Task item: Only the lines below, from the one with "the SBUF tile." through the one with "3. Who writes", are to be written out, exactly.
═══
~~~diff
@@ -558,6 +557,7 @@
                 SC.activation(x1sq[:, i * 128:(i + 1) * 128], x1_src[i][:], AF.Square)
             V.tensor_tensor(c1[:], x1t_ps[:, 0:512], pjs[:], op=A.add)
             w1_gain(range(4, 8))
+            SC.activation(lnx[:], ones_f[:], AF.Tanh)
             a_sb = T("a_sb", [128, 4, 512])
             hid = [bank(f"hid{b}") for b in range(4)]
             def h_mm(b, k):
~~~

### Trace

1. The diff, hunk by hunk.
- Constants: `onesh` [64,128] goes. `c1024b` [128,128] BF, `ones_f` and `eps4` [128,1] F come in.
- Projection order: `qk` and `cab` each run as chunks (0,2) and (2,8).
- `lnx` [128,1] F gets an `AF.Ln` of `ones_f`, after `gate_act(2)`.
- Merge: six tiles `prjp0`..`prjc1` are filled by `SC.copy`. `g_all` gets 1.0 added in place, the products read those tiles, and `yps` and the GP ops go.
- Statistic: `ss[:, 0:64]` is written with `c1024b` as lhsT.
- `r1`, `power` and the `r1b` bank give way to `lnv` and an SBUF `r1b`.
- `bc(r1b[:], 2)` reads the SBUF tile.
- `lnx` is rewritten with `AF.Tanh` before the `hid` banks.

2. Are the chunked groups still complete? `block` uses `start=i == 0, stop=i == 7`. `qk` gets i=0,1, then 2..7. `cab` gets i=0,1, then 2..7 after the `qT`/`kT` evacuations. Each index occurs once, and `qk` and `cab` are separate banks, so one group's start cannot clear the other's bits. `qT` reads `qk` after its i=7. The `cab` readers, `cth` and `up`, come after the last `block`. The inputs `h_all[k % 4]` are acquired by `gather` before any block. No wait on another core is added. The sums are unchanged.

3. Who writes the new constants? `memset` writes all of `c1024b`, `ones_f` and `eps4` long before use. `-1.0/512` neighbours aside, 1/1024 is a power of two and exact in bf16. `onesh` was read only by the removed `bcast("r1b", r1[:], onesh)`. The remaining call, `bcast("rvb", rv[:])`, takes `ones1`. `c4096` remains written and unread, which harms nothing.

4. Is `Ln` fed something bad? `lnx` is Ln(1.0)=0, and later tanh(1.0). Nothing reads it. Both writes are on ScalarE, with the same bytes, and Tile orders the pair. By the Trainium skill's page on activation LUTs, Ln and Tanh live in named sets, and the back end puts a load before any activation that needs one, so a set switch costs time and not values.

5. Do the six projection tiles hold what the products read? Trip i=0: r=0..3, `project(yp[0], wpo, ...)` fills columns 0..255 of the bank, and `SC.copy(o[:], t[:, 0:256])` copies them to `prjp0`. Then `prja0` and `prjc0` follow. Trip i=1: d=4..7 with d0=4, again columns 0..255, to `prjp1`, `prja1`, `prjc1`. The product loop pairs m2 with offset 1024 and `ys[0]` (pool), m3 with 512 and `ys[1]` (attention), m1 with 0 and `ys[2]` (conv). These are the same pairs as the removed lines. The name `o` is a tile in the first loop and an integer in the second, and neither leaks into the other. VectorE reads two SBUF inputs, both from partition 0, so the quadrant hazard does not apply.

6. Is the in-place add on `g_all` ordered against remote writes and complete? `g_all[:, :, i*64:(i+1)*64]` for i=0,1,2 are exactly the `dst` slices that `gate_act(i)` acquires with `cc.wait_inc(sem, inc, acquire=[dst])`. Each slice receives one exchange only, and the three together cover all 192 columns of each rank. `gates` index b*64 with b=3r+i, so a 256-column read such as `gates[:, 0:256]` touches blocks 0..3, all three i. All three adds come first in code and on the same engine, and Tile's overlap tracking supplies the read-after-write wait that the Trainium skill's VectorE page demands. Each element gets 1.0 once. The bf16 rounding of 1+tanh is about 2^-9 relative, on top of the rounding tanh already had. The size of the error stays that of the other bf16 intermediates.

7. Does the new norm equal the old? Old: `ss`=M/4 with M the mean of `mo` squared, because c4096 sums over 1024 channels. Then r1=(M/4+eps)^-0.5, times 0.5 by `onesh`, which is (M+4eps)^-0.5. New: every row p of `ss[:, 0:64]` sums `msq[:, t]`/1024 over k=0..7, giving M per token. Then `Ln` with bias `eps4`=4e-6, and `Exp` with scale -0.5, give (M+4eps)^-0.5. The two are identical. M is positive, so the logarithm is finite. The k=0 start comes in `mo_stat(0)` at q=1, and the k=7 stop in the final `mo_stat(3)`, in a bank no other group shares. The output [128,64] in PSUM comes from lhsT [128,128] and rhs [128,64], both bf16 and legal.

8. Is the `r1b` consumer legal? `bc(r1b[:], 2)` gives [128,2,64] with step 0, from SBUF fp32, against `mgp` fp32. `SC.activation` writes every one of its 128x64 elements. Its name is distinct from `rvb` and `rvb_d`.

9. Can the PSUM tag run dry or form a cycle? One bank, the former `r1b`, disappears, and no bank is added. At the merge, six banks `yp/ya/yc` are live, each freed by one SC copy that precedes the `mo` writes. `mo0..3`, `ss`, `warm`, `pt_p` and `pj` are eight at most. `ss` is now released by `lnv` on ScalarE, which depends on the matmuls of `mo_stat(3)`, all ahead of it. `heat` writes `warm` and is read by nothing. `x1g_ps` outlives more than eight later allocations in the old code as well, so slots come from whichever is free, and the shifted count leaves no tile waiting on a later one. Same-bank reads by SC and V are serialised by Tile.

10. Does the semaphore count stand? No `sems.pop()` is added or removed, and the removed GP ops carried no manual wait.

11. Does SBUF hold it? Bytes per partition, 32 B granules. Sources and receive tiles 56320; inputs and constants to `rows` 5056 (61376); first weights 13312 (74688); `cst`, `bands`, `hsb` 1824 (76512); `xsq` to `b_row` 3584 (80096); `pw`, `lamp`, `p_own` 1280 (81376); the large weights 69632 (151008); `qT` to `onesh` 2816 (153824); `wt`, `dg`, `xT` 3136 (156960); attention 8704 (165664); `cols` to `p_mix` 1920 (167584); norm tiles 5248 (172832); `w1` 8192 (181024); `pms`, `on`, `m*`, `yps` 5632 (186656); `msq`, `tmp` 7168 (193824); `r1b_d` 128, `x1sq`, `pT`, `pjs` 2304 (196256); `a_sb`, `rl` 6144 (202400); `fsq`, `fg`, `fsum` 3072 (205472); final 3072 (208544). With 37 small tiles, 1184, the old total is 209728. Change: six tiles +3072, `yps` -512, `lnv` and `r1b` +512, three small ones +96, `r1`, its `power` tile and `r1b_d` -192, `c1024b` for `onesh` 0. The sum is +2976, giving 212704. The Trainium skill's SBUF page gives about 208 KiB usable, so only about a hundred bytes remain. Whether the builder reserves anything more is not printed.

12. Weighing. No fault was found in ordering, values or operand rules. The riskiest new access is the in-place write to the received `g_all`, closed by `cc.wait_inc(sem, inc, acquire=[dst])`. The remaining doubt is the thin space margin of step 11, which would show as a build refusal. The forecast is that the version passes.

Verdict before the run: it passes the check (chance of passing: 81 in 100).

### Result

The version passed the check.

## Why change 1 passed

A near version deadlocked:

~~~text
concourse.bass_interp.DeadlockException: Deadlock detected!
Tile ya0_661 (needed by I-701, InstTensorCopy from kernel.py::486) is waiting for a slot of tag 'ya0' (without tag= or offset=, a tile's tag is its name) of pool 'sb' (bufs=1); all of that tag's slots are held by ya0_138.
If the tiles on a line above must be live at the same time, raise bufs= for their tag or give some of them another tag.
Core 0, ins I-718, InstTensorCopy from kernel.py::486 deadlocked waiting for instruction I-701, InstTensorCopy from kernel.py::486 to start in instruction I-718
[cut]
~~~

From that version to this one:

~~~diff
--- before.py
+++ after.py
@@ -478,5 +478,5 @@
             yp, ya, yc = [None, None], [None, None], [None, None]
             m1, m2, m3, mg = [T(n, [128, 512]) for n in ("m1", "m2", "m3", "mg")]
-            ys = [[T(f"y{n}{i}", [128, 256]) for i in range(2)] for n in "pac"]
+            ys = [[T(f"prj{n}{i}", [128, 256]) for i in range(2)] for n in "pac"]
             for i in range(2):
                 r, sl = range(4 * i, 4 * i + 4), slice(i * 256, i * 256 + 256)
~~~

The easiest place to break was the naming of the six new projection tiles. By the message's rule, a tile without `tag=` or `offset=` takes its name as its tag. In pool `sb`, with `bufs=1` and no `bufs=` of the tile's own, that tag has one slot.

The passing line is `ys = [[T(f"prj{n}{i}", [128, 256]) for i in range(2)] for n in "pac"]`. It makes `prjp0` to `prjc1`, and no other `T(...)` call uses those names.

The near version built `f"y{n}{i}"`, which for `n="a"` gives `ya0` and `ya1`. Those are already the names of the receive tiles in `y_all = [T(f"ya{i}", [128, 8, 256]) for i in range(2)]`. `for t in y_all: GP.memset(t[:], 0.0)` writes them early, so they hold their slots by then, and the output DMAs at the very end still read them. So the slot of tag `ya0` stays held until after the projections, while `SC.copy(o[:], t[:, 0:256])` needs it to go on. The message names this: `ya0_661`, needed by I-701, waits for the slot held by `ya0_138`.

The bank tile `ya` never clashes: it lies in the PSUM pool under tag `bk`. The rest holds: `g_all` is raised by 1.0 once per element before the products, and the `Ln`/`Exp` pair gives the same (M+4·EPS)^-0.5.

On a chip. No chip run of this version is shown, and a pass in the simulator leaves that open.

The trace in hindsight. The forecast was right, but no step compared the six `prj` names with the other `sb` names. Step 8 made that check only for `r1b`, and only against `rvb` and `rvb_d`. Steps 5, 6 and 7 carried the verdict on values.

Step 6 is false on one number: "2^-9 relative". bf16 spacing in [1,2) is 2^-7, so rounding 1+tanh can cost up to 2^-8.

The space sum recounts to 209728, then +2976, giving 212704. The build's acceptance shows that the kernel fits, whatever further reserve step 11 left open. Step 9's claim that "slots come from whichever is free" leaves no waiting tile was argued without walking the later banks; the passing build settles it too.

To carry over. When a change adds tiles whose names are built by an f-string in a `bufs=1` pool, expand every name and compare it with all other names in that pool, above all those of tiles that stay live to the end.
═══
Problem solution:
- `bc(r1b[:], 2)` reads the SBUF tile.
- `lnx` is rewritten with `AF.Tanh` before the `hid` banks.

2. Are the chunked groups still complete? `block` uses `start=i == 0, stop=i == 7`. `qk` gets i=0,1, then 2..7. `cab` gets i=0,1, then 2..7 after the `qT`/`kT` evacuations. Each index occurs once, and `qk` and `cab` are separate banks, so one group's start cannot clear the other's bits. `qT` reads `qk` after its i=7. The `cab` readers, `cth` and `up`, come after the last `block`. The inputs `h_all[k % 4]` are acquired by `gather` before any block. No wait on another core is added. The sums are unchanged.

3. Who writes the new constants? `memset` writes all of `c1024b`, `ones_f` and `eps4` long before use. `-1.0/512` neighbours aside, 1/1024 is a power of two and exact in bf16. `onesh` was read only by the removed `bcast("r1b", r1[:], onesh)`. The remaining call, `bcast("rvb", rv[:])`, takes `ones1`. `c4096` remains written and unread, which harms nothing.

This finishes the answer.